Problem statement →
Write out the complete data exactly as written.

━━━━━━━━

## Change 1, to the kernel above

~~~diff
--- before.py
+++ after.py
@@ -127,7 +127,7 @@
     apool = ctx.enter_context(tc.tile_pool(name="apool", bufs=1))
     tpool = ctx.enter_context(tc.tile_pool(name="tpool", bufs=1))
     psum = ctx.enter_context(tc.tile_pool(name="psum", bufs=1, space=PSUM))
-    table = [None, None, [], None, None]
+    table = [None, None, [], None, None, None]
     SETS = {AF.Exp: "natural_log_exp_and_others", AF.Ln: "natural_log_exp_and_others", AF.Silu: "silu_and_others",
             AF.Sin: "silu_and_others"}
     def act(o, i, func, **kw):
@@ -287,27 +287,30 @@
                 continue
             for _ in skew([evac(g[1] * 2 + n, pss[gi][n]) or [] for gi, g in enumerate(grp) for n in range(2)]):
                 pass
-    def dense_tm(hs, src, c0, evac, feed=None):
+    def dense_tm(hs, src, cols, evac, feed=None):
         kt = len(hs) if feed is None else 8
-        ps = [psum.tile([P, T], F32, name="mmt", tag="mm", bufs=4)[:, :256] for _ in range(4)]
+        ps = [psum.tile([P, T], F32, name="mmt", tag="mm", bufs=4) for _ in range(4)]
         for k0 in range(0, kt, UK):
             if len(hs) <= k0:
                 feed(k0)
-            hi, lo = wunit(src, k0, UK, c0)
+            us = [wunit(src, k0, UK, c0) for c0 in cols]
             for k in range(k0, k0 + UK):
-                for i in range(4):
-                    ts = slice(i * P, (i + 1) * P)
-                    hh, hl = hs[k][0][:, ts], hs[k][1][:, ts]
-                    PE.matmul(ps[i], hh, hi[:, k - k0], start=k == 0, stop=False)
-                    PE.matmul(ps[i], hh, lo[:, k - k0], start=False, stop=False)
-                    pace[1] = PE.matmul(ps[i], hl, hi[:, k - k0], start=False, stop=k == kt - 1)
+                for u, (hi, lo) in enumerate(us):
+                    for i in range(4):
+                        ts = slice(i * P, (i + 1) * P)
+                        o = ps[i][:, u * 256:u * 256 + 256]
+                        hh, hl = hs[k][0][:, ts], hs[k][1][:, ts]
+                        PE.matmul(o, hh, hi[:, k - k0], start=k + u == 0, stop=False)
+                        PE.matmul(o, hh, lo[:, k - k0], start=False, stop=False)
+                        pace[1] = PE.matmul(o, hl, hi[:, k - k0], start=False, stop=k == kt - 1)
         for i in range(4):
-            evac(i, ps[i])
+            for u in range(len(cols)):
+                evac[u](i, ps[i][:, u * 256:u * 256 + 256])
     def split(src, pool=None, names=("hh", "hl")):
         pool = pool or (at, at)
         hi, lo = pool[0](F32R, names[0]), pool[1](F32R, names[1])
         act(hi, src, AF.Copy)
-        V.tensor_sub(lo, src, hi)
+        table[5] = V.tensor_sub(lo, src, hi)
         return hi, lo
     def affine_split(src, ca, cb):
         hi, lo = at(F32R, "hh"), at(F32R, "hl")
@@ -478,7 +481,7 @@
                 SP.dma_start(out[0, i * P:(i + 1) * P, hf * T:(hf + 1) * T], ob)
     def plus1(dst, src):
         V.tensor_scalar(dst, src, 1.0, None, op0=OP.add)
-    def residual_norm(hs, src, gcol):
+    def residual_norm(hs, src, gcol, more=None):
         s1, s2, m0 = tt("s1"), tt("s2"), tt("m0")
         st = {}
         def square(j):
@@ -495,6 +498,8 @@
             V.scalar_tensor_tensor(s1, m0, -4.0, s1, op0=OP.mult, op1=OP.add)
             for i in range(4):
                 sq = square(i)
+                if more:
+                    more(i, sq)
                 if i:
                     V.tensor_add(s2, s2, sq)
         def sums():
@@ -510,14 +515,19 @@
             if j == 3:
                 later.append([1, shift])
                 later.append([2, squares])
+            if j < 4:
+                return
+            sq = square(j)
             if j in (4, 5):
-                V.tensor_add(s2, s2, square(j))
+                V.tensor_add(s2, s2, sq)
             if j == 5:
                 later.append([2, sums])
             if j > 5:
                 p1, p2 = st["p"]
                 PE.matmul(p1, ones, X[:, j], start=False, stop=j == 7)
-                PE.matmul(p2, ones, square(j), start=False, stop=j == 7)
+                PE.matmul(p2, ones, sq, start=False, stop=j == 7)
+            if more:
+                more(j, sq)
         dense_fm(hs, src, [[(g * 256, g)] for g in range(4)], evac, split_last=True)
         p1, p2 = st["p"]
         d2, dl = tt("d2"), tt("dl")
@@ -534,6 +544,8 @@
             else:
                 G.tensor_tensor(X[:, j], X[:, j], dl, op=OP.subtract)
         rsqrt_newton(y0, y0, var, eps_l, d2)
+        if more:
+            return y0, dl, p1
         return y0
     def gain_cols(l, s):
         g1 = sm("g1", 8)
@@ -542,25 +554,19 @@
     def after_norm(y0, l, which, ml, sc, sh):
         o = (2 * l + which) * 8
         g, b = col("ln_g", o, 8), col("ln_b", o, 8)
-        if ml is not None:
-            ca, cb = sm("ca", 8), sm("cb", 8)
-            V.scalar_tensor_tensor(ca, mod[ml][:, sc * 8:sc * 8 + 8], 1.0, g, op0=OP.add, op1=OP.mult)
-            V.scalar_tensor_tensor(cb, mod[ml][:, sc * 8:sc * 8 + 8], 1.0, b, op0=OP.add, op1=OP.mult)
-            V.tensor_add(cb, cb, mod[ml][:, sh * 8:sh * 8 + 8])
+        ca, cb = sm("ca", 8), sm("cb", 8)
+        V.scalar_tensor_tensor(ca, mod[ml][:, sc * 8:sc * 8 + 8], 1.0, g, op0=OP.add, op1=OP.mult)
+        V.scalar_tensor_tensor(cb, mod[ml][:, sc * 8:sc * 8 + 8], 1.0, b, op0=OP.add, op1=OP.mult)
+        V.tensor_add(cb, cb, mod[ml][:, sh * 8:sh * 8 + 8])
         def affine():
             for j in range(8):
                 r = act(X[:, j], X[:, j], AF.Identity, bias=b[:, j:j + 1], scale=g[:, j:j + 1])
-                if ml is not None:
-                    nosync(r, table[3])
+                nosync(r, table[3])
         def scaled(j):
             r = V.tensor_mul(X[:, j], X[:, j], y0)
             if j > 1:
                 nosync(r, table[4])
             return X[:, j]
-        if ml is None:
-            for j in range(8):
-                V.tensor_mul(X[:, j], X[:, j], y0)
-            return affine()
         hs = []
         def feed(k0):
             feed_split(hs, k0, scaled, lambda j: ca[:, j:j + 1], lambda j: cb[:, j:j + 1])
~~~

━━━━━━━━

Exercise response →
## Change 1, to the kernel above

~~~diff
--- before.py
+++ after.py
@@ -127,7 +127,7 @@
     apool = ctx.enter_context(tc.tile_pool(name="apool", bufs=1))
     tpool = ctx.enter_context(tc.tile_pool(name="tpool", bufs=1))
     psum = ctx.enter_context(tc.tile_pool(name="psum", bufs=1, space=PSUM))
-    table = [None, None, [], None, None]
+    table = [None, None, [], None, None, None]
     SETS = {AF.Exp: "natural_log_exp_and_others", AF.Ln: "natural_log_exp_and_others", AF.Silu: "silu_and_others",
             AF.Sin: "silu_and_others"}
     def act(o, i, func, **kw):
@@ -287,27 +287,30 @@
                 continue
             for _ in skew([evac(g[1] * 2 + n, pss[gi][n]) or [] for gi, g in enumerate(grp) for n in range(2)]):
                 pass
-    def dense_tm(hs, src, c0, evac, feed=None):
+    def dense_tm(hs, src, cols, evac, feed=None):
         kt = len(hs) if feed is None else 8
-        ps = [psum.tile([P, T], F32, name="mmt", tag="mm", bufs=4)[:, :256] for _ in range(4)]
+        ps = [psum.tile([P, T], F32, name="mmt", tag="mm", bufs=4) for _ in range(4)]
         for k0 in range(0, kt, UK):
             if len(hs) <= k0:
                 feed(k0)
-            hi, lo = wunit(src, k0, UK, c0)
+            us = [wunit(src, k0, UK, c0) for c0 in cols]
             for k in range(k0, k0 + UK):
-                for i in range(4):
-                    ts = slice(i * P, (i + 1) * P)
-                    hh, hl = hs[k][0][:, ts], hs[k][1][:, ts]
-                    PE.matmul(ps[i], hh, hi[:, k - k0], start=k == 0, stop=False)
-                    PE.matmul(ps[i], hh, lo[:, k - k0], start=False, stop=False)
-                    pace[1] = PE.matmul(ps[i], hl, hi[:, k - k0], start=False, stop=k == kt - 1)
+                for u, (hi, lo) in enumerate(us):
+                    for i in range(4):
+                        ts = slice(i * P, (i + 1) * P)
+                        o = ps[i][:, u * 256:u * 256 + 256]
+                        hh, hl = hs[k][0][:, ts], hs[k][1][:, ts]
+                        PE.matmul(o, hh, hi[:, k - k0], start=k + u == 0, stop=False)
+                        PE.matmul(o, hh, lo[:, k - k0], start=False, stop=False)
+                        pace[1] = PE.matmul(o, hl, hi[:, k - k0], start=False, stop=k == kt - 1)
         for i in range(4):
-            evac(i, ps[i])
+            for u in range(len(cols)):
+                evac[u](i, ps[i][:, u * 256:u * 256 + 256])
     def split(src, pool=None, names=("hh", "hl")):
         pool = pool or (at, at)
         hi, lo = pool[0](F32R, names[0]), pool[1](F32R, names[1])
         act(hi, src, AF.Copy)
-        V.tensor_sub(lo, src, hi)
+        table[5] = V.tensor_sub(lo, src, hi)
         return hi, lo
     def affine_split(src, ca, cb):
         hi, lo = at(F32R, "hh"), at(F32R, "hl")
@@ -478,7 +481,7 @@
                 SP.dma_start(out[0, i * P:(i + 1) * P, hf * T:(hf + 1) * T], ob)
     def plus1(dst, src):
         V.tensor_scalar(dst, src, 1.0, None, op0=OP.add)
-    def residual_norm(hs, src, gcol):
+    def residual_norm(hs, src, gcol, more=None):
         s1, s2, m0 = tt("s1"), tt("s2"), tt("m0")
         st = {}
         def square(j):
@@ -495,6 +498,8 @@
             V.scalar_tensor_tensor(s1, m0, -4.0, s1, op0=OP.mult, op1=OP.add)
             for i in range(4):
                 sq = square(i)
+                if more:
+                    more(i, sq)
                 if i:
                     V.tensor_add(s2, s2, sq)
         def sums():
@@ -510,14 +515,19 @@
             if j == 3:
                 later.append([1, shift])
                 later.append([2, squares])
+            if j < 4:
+                return
+            sq = square(j)
             if j in (4, 5):
-                V.tensor_add(s2, s2, square(j))
+                V.tensor_add(s2, s2, sq)
             if j == 5:
                 later.append([2, sums])
             if j > 5:
                 p1, p2 = st["p"]
                 PE.matmul(p1, ones, X[:, j], start=False, stop=j == 7)
-                PE.matmul(p2, ones, square(j), start=False, stop=j == 7)
+                PE.matmul(p2, ones, sq, start=False, stop=j == 7)
+            if more:
+                more(j, sq)
         dense_fm(hs, src, [[(g * 256, g)] for g in range(4)], evac, split_last=True)
         p1, p2 = st["p"]
         d2, dl = tt("d2"), tt("dl")
@@ -534,6 +544,8 @@
             else:
                 G.tensor_tensor(X[:, j], X[:, j], dl, op=OP.subtract)
         rsqrt_newton(y0, y0, var, eps_l, d2)
+        if more:
+            return y0, dl, p1
         return y0
     def gain_cols(l, s):
         g1 = sm("g1", 8)
@@ -542,25 +554,19 @@
     def after_norm(y0, l, which, ml, sc, sh):
         o = (2 * l + which) * 8
         g, b = col("ln_g", o, 8), col("ln_b", o, 8)
-        if ml is not None:
-            ca, cb = sm("ca", 8), sm("cb", 8)
-            V.scalar_tensor_tensor(ca, mod[ml][:, sc * 8:sc * 8 + 8], 1.0, g, op0=OP.add, op1=OP.mult)
-            V.scalar_tensor_tensor(cb, mod[ml][:, sc * 8:sc * 8 + 8], 1.0, b, op0=OP.add, op1=OP.mult)
-            V.tensor_add(cb, cb, mod[ml][:, sh * 8:sh * 8 + 8])
+        ca, cb = sm("ca", 8), sm("cb", 8)
+        V.scalar_tensor_tensor(ca, mod[ml][:, sc * 8:sc * 8 + 8], 1.0, g, op0=OP.add, op1=OP.mult)
+        V.scalar_tensor_tensor(cb, mod[ml][:, sc * 8:sc * 8 + 8], 1.0, b, op0=OP.add, op1=OP.mult)
+        V.tensor_add(cb, cb, mod[ml][:, sh * 8:sh * 8 + 8])
         def affine():
             for j in range(8):
                 r = act(X[:, j], X[:, j], AF.Identity, bias=b[:, j:j + 1], scale=g[:, j:j + 1])
-                if ml is not None:
-                    nosync(r, table[3])
+                nosync(r, table[3])
         def scaled(j):
             r = V.tensor_mul(X[:, j], X[:, j], y0)
             if j > 1:
                 nosync(r, table[4])
             return X[:, j]
-        if ml is None:
-            for j in range(8):
-                V.tensor_mul(X[:, j], X[:, j], y0)
-            return affine()
         hs = []
         def feed(k0):
             feed_split(hs, k0, scaled, lambda j: ca[:, j:j + 1], lambda j: cb[:, j:j + 1])
~~~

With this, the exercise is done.